Directions for this task – Only one thing is required: the number of lines in the entries below that contain "Copy".

Saved data entries:
********************

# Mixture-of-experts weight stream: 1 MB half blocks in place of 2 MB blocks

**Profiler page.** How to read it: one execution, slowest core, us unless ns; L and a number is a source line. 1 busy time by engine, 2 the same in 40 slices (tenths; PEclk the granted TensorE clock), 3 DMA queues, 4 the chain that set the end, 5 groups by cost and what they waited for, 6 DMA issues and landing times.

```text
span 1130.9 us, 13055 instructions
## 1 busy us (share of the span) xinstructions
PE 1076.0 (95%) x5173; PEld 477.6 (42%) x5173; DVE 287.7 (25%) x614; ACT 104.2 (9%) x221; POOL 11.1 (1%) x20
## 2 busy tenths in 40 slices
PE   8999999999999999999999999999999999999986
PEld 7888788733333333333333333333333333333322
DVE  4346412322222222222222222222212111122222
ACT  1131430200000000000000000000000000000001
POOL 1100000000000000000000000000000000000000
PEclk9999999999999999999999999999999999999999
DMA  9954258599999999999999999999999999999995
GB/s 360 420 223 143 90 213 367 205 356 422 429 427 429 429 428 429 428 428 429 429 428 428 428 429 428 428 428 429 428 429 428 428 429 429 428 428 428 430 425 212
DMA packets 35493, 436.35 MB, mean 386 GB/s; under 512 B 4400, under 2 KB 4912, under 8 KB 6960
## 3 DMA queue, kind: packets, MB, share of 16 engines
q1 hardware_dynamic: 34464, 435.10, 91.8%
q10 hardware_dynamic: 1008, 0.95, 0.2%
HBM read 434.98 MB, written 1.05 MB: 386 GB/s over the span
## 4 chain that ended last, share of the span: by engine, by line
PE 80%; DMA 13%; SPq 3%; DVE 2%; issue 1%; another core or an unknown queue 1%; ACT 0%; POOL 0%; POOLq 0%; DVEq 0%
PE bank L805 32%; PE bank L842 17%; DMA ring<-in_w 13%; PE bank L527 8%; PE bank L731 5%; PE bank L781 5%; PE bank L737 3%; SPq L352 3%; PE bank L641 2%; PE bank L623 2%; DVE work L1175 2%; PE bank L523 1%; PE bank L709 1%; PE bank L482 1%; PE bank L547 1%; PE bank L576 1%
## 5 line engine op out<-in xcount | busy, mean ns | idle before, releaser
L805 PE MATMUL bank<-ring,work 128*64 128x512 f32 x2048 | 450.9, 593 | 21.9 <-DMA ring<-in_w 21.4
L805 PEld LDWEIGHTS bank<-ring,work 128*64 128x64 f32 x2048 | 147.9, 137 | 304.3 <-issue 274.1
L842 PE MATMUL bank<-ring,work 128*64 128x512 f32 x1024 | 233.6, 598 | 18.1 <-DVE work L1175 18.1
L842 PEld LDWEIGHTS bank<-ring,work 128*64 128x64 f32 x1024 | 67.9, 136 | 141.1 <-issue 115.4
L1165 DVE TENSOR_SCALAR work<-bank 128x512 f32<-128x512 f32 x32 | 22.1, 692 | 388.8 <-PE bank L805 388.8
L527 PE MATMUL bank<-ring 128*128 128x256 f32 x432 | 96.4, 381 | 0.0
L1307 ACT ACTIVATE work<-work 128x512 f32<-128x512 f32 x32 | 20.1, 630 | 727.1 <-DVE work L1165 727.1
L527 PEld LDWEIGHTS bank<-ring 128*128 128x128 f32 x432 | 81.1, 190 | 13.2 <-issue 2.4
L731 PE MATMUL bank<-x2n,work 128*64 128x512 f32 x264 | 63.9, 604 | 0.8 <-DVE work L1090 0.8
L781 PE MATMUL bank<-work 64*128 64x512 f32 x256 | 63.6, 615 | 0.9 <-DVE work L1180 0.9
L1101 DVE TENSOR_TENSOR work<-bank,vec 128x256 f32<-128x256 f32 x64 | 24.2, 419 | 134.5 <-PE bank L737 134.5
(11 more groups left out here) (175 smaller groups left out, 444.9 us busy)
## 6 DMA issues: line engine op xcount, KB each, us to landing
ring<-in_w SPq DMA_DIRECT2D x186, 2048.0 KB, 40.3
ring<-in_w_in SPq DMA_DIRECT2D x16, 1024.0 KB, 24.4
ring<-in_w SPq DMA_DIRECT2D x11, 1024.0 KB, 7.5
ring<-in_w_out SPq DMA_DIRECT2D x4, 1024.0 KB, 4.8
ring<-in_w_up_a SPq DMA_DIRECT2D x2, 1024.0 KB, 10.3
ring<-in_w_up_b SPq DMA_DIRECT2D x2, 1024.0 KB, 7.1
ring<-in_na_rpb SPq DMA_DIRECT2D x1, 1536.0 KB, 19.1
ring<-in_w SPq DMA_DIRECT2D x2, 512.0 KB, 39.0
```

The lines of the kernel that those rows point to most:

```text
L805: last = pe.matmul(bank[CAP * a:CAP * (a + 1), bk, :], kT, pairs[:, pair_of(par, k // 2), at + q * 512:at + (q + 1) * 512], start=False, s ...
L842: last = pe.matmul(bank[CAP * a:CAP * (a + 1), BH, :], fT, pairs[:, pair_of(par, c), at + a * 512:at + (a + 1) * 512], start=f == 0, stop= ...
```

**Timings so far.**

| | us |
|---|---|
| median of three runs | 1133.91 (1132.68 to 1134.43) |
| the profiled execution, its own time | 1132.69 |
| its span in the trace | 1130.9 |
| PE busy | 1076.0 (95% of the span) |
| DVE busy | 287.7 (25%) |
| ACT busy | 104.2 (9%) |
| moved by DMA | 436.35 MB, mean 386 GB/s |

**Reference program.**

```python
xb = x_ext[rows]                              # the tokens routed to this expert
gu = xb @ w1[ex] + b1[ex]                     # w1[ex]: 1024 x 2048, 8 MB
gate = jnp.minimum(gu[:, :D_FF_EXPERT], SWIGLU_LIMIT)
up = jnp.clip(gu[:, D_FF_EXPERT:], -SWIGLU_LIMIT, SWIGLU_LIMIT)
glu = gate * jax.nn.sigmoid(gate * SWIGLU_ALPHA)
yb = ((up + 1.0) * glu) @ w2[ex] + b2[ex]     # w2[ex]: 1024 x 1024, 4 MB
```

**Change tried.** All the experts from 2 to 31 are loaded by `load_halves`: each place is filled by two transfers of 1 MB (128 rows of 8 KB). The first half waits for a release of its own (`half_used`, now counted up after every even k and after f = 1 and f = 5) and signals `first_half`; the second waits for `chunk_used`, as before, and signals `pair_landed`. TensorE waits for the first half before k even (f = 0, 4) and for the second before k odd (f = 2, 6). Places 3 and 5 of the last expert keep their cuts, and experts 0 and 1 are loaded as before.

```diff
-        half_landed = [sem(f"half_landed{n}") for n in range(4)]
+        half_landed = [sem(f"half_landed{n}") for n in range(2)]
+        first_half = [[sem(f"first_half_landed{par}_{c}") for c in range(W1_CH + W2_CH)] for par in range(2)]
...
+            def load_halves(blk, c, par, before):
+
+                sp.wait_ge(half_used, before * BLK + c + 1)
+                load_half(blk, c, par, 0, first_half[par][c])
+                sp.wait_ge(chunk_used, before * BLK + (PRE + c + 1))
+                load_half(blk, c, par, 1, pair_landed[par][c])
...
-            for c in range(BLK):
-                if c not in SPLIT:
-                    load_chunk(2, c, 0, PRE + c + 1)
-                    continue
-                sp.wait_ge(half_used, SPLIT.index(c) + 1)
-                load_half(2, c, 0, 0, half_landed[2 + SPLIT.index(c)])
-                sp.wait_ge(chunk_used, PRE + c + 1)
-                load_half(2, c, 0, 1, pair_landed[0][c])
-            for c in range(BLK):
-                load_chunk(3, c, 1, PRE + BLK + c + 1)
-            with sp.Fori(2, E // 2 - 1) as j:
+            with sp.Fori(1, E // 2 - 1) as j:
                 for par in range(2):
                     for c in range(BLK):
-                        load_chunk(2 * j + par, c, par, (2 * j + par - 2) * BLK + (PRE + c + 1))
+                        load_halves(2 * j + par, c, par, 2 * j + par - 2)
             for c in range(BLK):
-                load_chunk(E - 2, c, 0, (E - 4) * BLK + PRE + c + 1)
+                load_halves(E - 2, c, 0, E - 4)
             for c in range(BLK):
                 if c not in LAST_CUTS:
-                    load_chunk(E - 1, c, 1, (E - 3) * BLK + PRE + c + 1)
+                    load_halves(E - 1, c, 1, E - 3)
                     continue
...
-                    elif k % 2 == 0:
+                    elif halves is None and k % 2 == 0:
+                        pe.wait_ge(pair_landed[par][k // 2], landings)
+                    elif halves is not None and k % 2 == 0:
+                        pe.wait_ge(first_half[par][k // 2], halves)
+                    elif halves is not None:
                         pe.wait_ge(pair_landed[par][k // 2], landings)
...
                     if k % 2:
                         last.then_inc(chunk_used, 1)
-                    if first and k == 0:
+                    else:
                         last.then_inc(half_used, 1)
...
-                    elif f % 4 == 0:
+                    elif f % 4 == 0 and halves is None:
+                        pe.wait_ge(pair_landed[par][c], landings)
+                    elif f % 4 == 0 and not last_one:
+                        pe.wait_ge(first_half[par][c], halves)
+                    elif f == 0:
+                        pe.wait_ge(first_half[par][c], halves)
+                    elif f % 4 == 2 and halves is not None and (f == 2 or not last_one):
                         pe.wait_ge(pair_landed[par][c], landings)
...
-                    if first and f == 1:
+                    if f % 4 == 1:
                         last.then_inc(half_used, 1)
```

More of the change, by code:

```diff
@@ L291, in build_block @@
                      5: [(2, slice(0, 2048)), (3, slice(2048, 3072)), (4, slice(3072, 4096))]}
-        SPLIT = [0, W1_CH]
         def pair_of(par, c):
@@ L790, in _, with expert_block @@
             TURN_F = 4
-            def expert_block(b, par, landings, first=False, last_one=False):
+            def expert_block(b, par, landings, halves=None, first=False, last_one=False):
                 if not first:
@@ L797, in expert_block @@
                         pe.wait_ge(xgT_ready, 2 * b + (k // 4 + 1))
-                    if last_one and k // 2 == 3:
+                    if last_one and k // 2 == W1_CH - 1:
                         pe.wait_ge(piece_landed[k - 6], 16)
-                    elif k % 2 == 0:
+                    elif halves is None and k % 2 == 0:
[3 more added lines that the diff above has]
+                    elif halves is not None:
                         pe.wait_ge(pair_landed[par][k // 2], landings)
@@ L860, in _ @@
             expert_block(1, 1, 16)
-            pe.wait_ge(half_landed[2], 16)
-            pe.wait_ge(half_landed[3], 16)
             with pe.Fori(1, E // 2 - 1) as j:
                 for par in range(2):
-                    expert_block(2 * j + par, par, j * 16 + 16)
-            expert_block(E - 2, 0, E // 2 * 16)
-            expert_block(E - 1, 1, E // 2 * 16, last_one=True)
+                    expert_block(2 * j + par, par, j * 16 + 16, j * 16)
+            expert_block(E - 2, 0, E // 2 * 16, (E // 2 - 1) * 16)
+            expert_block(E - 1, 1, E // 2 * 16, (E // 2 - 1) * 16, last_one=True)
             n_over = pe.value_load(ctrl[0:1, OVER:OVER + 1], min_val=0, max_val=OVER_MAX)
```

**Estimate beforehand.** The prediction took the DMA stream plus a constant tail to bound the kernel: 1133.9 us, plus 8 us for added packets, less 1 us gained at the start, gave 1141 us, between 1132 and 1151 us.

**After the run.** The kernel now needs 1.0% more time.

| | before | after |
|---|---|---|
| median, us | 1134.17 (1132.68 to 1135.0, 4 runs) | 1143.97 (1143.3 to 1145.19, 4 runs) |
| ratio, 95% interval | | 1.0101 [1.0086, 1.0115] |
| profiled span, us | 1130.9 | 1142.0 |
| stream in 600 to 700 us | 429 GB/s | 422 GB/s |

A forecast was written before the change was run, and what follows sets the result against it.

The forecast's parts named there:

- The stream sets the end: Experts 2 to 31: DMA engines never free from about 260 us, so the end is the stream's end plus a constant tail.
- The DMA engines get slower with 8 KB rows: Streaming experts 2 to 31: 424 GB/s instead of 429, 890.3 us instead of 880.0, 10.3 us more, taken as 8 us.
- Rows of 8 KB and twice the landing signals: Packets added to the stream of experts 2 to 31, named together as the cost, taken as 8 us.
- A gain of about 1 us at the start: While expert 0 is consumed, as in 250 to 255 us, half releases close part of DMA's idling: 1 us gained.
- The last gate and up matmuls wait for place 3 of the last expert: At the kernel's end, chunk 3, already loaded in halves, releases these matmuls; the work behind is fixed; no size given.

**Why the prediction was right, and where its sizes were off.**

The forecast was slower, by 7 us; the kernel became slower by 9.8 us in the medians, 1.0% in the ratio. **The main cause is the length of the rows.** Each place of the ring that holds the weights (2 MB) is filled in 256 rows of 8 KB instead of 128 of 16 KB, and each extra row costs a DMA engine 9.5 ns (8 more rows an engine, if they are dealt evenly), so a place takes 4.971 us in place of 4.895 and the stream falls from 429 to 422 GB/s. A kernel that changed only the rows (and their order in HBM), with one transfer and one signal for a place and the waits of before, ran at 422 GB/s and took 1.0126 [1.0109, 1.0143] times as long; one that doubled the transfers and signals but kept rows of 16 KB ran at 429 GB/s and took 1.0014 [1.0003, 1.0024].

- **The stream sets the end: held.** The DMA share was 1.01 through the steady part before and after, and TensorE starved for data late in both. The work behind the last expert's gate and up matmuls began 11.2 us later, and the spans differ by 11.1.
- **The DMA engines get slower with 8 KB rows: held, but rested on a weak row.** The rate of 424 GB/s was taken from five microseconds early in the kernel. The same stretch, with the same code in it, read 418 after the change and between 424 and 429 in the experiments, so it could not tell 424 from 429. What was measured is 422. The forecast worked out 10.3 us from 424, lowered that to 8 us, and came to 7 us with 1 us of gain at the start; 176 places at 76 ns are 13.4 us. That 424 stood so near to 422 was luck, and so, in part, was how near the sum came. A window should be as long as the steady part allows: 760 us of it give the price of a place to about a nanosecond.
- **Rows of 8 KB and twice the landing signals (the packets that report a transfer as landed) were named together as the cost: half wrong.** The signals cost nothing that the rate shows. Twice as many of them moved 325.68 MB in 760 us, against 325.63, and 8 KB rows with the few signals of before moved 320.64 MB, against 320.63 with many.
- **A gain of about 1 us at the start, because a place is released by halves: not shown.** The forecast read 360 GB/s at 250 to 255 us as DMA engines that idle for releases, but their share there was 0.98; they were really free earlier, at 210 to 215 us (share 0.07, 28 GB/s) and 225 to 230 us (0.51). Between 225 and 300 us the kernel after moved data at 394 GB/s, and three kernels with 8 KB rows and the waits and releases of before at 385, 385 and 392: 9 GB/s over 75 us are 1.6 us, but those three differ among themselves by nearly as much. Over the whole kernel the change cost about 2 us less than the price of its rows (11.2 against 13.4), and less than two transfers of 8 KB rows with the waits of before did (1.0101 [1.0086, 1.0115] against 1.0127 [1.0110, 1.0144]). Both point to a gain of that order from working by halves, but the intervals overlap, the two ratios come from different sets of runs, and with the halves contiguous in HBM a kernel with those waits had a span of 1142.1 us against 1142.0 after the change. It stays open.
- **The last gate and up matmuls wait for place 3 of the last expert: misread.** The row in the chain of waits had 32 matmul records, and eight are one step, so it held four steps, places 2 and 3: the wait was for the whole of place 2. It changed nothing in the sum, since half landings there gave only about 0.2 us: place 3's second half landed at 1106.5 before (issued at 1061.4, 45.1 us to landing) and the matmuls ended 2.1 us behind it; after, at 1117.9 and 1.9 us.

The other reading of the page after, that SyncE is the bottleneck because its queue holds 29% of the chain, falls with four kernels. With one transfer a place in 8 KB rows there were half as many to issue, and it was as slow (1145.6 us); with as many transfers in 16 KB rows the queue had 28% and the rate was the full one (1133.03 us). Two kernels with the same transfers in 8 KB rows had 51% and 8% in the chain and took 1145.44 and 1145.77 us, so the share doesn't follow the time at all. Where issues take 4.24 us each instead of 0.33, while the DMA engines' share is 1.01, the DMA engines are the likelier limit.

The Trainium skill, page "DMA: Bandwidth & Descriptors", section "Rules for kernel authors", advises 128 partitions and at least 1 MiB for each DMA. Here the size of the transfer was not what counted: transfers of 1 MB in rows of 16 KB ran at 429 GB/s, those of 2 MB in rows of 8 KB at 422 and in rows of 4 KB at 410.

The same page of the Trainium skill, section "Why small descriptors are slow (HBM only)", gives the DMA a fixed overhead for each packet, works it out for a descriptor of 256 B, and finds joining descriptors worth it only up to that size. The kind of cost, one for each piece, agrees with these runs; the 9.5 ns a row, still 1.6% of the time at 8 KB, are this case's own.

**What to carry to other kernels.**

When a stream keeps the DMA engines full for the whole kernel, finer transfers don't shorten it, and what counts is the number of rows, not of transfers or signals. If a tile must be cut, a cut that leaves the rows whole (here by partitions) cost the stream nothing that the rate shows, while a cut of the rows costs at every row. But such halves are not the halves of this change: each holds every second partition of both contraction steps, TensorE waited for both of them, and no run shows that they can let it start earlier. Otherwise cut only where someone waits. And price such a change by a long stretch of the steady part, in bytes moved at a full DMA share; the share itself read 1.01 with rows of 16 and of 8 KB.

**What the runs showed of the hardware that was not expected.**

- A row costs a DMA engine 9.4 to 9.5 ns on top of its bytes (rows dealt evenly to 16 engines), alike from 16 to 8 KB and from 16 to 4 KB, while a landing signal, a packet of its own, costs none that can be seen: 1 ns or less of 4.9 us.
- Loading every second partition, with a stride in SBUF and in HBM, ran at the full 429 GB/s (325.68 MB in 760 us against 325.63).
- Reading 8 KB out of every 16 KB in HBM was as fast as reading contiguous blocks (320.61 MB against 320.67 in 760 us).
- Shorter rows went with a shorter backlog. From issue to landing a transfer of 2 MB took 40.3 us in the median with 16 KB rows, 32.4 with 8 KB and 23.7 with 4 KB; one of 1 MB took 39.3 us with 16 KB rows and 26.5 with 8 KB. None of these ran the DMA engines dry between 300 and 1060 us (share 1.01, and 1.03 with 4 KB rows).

********************

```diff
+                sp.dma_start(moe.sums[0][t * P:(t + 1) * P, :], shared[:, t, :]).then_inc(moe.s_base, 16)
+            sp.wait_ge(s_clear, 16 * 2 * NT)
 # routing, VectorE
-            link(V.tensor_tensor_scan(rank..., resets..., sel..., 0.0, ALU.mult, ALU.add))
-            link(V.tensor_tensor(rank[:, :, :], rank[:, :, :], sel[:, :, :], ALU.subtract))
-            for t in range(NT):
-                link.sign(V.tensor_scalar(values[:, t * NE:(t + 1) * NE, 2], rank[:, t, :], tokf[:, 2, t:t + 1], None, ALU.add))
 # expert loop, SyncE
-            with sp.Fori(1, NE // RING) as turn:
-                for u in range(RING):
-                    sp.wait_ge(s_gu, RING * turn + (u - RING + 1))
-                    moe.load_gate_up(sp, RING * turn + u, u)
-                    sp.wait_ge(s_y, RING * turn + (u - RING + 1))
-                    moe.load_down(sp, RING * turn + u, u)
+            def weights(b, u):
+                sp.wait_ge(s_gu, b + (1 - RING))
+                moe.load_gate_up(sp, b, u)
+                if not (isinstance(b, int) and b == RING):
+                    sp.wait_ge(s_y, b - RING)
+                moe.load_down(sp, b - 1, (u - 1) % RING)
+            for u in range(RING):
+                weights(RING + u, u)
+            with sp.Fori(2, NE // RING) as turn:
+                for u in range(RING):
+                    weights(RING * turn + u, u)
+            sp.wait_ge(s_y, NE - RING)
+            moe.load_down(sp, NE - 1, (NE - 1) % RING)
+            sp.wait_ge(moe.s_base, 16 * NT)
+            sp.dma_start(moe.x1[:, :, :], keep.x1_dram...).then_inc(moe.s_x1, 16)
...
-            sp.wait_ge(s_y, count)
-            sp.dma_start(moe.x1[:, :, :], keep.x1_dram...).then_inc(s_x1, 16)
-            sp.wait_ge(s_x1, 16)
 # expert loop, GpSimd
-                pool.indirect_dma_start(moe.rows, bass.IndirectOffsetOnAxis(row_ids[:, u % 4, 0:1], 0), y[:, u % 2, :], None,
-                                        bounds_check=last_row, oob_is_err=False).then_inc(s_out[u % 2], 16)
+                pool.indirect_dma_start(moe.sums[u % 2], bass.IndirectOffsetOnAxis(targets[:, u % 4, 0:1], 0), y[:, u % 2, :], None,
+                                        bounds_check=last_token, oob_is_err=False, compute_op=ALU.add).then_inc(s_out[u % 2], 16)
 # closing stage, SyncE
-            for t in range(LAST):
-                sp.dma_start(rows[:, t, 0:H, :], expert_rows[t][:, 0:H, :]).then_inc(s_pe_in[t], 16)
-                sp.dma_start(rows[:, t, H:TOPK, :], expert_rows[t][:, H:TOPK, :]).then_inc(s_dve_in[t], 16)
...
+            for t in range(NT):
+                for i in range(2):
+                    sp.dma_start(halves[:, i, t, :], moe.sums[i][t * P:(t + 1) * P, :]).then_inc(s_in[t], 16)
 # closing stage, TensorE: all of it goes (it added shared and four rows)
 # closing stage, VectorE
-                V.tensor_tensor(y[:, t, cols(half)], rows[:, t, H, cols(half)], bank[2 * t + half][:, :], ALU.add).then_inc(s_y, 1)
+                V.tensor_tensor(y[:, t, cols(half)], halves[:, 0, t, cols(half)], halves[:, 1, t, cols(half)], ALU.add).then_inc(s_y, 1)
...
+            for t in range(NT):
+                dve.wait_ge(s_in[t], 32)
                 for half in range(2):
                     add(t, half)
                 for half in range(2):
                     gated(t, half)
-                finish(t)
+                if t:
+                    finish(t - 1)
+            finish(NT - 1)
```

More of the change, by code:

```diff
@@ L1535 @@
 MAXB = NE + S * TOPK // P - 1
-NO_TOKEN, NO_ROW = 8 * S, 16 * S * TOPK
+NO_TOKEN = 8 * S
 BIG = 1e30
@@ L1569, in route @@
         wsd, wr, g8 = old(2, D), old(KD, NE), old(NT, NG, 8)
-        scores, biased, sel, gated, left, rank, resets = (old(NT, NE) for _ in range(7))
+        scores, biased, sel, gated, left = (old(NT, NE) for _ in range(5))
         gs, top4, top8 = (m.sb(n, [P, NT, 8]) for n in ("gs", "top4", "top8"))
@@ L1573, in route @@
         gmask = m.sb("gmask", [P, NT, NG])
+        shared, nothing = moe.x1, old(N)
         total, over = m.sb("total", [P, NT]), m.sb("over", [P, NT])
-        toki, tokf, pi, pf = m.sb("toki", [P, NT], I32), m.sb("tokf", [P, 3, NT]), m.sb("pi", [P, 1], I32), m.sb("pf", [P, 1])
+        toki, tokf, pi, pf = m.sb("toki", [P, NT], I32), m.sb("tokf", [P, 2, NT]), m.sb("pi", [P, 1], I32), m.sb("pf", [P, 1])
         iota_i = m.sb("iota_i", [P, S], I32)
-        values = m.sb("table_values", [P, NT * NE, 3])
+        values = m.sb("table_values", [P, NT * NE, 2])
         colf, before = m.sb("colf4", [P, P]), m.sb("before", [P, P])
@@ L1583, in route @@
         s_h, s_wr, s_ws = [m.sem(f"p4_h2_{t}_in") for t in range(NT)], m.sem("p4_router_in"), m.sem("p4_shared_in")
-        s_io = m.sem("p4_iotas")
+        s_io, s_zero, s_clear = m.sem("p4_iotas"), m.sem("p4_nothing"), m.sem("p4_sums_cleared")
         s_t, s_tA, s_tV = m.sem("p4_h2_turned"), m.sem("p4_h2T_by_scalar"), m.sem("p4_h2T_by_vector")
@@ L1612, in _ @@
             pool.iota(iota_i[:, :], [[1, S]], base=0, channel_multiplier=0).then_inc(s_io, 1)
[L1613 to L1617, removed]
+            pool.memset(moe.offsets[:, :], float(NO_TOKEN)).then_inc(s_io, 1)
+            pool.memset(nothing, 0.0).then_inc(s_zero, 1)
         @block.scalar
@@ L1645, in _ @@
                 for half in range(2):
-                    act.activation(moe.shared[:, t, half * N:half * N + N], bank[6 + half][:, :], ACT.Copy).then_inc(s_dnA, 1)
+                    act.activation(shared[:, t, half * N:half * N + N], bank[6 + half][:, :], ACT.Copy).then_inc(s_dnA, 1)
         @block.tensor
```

********************

Result – 2